TASK TO COMPLETE :: Your answer should be a single number: how many lines of the material below contain "bths".

THE RECORDS ::
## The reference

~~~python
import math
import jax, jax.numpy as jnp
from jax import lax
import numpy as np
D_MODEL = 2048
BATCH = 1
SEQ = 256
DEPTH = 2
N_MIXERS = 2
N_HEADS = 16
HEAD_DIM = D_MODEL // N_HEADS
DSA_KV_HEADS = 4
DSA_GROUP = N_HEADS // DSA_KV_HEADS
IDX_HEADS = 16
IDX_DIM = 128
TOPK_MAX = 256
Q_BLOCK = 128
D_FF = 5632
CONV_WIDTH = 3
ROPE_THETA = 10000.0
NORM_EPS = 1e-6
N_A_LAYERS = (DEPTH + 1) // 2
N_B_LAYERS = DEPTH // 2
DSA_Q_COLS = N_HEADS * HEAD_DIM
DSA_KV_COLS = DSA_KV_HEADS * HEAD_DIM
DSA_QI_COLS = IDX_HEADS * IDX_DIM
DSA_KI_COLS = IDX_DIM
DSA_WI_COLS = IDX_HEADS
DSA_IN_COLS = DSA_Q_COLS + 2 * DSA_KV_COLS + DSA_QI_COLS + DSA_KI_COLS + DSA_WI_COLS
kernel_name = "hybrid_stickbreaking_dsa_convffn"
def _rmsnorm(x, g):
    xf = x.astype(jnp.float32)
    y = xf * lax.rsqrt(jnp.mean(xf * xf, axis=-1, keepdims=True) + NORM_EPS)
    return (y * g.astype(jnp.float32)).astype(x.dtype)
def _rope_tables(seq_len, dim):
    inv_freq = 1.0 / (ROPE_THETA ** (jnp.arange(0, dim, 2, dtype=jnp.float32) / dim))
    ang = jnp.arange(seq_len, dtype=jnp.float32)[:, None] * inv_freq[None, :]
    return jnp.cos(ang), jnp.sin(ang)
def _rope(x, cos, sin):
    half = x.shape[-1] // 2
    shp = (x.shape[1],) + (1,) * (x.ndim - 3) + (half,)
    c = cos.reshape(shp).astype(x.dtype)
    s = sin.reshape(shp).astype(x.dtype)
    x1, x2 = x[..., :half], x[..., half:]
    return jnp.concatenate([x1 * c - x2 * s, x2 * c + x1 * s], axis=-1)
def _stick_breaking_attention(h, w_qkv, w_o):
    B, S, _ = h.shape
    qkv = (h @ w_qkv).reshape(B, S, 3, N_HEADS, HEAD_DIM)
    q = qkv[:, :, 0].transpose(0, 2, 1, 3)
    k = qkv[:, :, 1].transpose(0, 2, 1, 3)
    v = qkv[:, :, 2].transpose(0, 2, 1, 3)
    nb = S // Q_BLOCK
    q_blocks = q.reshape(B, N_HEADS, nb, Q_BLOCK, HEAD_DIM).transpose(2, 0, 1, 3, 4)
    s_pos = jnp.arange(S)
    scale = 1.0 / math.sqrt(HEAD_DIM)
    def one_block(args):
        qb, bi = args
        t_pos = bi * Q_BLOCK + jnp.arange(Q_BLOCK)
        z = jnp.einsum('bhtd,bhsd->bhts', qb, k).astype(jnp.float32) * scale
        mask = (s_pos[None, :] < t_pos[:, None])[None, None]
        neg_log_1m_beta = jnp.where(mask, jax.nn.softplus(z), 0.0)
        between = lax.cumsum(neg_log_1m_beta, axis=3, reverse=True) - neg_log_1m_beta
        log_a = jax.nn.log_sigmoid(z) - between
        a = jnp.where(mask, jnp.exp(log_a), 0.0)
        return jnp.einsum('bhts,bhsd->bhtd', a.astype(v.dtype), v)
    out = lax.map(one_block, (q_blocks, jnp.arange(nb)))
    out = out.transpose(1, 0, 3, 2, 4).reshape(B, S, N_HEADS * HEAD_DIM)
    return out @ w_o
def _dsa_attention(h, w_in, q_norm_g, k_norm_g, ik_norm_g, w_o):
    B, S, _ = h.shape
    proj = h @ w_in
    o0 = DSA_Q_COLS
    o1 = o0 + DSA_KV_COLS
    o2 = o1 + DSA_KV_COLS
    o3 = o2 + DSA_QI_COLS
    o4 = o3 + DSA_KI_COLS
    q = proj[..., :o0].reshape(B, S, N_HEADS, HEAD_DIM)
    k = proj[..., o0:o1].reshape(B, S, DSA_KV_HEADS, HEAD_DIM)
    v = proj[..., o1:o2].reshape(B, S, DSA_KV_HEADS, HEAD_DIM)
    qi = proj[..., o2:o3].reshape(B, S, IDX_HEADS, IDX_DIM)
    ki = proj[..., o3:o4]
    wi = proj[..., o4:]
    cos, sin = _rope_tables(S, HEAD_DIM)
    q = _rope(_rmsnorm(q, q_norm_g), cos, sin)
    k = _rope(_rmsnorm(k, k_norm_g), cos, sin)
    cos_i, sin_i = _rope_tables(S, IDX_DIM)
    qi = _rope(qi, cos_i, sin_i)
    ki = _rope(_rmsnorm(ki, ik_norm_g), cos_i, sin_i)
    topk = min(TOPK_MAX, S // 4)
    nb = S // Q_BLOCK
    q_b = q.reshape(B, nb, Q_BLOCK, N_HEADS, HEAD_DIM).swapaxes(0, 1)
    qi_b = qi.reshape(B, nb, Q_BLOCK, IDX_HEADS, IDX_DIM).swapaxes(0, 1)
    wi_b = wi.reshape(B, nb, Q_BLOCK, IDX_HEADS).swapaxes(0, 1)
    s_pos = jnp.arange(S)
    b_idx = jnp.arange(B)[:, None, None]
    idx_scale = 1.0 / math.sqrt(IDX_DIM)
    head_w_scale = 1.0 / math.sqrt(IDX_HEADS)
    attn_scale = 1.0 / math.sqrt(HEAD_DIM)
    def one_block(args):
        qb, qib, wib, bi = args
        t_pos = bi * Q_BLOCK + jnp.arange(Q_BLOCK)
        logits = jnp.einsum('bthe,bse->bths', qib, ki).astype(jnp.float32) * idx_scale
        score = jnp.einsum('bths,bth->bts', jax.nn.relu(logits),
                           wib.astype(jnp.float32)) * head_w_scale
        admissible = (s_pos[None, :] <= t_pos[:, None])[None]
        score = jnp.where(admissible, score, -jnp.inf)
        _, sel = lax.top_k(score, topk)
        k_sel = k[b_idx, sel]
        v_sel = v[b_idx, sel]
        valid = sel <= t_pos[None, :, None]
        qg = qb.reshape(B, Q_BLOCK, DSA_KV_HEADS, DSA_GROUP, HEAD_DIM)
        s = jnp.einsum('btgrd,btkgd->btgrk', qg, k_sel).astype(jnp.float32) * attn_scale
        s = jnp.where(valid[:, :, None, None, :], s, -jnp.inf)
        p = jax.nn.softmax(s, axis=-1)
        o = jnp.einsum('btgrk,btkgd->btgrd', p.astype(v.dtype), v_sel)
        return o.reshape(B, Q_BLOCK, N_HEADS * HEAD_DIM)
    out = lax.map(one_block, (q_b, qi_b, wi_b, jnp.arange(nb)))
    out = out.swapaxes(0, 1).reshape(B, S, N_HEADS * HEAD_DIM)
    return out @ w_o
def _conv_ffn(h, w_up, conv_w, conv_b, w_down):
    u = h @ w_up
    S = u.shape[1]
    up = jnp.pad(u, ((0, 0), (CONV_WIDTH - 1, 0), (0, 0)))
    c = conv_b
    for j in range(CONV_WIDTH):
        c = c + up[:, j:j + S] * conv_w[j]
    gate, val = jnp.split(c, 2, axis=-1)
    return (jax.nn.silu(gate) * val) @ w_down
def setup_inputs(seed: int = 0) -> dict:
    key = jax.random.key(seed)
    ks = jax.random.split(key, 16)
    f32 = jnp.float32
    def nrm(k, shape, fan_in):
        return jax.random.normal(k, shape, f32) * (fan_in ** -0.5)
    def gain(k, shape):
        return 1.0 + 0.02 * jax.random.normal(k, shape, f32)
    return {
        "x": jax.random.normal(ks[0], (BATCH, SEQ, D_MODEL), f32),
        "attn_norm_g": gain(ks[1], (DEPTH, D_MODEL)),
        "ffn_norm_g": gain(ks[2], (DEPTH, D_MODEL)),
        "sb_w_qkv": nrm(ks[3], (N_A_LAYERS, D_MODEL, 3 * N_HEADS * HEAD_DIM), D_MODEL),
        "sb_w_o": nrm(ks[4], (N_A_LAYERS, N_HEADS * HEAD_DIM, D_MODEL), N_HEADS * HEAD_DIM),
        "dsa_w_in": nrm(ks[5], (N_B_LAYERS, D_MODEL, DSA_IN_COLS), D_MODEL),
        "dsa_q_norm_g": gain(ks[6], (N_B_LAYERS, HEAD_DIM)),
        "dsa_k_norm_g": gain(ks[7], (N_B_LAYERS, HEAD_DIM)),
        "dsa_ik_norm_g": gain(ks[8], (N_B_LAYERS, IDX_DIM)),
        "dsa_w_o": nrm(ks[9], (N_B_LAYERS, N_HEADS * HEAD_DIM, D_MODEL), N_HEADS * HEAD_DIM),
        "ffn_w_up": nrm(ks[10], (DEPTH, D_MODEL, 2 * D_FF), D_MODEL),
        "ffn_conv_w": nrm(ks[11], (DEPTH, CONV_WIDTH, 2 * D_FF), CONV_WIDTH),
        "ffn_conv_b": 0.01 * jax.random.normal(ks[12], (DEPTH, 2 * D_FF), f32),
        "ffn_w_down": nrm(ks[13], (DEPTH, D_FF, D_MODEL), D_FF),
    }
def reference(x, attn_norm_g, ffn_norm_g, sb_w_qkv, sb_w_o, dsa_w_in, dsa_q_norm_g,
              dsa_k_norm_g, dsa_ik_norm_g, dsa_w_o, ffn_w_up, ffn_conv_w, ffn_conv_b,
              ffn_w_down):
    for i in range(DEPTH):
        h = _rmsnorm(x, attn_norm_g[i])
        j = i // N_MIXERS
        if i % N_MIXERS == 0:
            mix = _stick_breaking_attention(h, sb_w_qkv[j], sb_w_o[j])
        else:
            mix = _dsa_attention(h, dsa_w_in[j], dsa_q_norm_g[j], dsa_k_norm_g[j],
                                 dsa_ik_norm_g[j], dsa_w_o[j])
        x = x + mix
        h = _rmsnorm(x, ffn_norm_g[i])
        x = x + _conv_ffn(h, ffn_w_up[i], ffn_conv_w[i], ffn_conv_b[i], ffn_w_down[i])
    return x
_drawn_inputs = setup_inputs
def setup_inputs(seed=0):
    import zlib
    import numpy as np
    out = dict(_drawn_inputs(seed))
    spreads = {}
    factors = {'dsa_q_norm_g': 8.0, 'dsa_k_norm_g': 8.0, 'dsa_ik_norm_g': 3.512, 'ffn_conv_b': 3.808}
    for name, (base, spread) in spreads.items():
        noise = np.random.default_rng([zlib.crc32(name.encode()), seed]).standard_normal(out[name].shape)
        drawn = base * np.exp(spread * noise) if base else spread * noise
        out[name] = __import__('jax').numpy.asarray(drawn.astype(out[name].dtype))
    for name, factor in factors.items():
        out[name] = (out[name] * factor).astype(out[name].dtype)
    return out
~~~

EXERCISE ANSWER :: 2